Exercise goal. Every line in the records below with the string "stop" needs to be copied out.

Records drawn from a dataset
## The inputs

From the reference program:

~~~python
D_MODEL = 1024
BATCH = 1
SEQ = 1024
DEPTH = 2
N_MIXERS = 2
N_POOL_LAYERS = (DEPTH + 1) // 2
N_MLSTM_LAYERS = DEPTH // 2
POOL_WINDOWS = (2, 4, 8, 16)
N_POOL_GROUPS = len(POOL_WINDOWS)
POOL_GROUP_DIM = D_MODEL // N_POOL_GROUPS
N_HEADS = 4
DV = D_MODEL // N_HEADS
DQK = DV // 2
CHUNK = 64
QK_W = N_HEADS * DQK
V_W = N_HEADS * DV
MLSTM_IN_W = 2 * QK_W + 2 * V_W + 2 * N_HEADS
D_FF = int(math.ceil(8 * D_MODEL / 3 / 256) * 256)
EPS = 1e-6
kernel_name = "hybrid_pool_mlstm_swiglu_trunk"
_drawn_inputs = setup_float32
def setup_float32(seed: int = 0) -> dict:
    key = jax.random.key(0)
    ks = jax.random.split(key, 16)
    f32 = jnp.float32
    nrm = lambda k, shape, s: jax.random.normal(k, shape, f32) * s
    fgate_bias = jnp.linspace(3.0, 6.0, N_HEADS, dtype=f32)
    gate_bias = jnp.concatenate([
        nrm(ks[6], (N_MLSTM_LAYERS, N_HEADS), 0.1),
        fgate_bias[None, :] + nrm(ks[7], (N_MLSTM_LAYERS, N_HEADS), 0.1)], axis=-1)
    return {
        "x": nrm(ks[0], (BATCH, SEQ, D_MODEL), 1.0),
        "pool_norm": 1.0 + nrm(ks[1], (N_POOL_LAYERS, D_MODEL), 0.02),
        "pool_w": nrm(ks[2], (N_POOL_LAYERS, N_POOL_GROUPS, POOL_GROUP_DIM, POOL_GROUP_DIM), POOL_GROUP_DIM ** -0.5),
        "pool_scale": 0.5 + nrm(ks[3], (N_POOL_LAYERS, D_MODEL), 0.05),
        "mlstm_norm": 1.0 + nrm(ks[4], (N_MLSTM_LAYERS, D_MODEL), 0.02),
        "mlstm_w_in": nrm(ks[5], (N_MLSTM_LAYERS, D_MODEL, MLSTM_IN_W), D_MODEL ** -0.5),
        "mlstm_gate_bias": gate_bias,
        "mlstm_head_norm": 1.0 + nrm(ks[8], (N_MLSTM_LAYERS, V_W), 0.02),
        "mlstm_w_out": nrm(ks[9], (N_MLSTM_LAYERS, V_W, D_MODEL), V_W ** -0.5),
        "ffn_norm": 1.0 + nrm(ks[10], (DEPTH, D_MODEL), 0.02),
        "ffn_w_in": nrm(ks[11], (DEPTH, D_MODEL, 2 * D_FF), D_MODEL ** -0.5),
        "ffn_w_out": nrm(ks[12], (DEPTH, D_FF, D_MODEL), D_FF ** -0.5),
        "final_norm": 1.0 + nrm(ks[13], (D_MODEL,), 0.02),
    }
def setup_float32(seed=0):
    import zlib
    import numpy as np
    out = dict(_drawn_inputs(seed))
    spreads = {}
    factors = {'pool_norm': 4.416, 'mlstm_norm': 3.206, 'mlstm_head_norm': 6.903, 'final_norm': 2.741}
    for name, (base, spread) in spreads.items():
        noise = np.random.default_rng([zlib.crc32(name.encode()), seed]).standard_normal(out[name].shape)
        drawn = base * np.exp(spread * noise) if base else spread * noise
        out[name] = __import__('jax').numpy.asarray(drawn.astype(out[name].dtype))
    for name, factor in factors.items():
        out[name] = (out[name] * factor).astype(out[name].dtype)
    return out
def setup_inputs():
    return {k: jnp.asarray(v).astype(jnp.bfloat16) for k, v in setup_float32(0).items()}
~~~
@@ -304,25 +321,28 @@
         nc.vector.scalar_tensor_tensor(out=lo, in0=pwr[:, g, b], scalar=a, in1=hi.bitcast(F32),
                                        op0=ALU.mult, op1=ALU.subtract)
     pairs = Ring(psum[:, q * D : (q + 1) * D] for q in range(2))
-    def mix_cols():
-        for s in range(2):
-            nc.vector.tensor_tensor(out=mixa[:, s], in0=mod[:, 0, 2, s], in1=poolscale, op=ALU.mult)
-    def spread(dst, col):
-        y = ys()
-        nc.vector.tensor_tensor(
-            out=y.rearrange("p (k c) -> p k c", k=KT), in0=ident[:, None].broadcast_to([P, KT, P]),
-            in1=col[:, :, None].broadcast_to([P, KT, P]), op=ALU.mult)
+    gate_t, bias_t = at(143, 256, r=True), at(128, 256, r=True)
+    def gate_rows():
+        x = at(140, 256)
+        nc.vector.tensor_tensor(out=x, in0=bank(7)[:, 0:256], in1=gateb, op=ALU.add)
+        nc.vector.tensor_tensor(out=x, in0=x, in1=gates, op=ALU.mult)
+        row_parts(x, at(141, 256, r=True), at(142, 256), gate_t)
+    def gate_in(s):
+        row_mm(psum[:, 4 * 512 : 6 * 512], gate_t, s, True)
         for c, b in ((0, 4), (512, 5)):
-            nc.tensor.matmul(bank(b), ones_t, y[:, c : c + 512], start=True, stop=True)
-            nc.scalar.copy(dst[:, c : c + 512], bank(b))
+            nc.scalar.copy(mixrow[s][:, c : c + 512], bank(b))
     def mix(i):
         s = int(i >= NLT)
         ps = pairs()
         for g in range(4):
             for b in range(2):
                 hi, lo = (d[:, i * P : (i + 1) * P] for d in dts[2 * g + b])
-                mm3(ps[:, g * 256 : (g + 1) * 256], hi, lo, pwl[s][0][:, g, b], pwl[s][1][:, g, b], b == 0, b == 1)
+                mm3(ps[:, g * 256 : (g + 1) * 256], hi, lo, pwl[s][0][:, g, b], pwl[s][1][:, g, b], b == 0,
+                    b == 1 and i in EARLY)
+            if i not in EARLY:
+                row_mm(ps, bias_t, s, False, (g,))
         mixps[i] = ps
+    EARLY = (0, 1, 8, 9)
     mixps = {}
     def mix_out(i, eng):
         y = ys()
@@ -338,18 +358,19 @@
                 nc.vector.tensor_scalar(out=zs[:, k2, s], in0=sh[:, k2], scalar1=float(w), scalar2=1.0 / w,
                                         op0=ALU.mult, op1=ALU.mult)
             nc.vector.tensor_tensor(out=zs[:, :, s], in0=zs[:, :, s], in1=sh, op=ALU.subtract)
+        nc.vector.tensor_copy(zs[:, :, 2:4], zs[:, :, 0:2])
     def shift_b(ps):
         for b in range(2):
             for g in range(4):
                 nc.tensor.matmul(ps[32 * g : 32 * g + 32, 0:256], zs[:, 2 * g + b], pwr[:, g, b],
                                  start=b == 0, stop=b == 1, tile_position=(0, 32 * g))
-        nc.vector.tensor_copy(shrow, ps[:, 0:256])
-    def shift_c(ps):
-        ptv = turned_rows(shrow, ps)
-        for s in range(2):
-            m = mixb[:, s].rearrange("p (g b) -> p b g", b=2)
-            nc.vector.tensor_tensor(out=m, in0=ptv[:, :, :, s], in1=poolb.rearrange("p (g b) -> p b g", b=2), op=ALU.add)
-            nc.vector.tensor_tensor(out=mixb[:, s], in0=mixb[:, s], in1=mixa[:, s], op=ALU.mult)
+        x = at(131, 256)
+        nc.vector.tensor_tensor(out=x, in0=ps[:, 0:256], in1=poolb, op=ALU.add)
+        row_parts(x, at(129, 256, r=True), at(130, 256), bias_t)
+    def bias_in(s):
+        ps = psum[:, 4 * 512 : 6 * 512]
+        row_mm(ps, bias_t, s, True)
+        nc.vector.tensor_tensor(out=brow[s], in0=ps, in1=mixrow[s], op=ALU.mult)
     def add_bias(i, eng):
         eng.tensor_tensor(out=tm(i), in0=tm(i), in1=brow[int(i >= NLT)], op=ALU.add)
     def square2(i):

Exercise answer.
-            nc.tensor.matmul(bank(b), ones_t, y[:, c : c + 512], start=True, stop=True)
                                  start=b == 0, stop=b == 1, tile_position=(0, 32 * g))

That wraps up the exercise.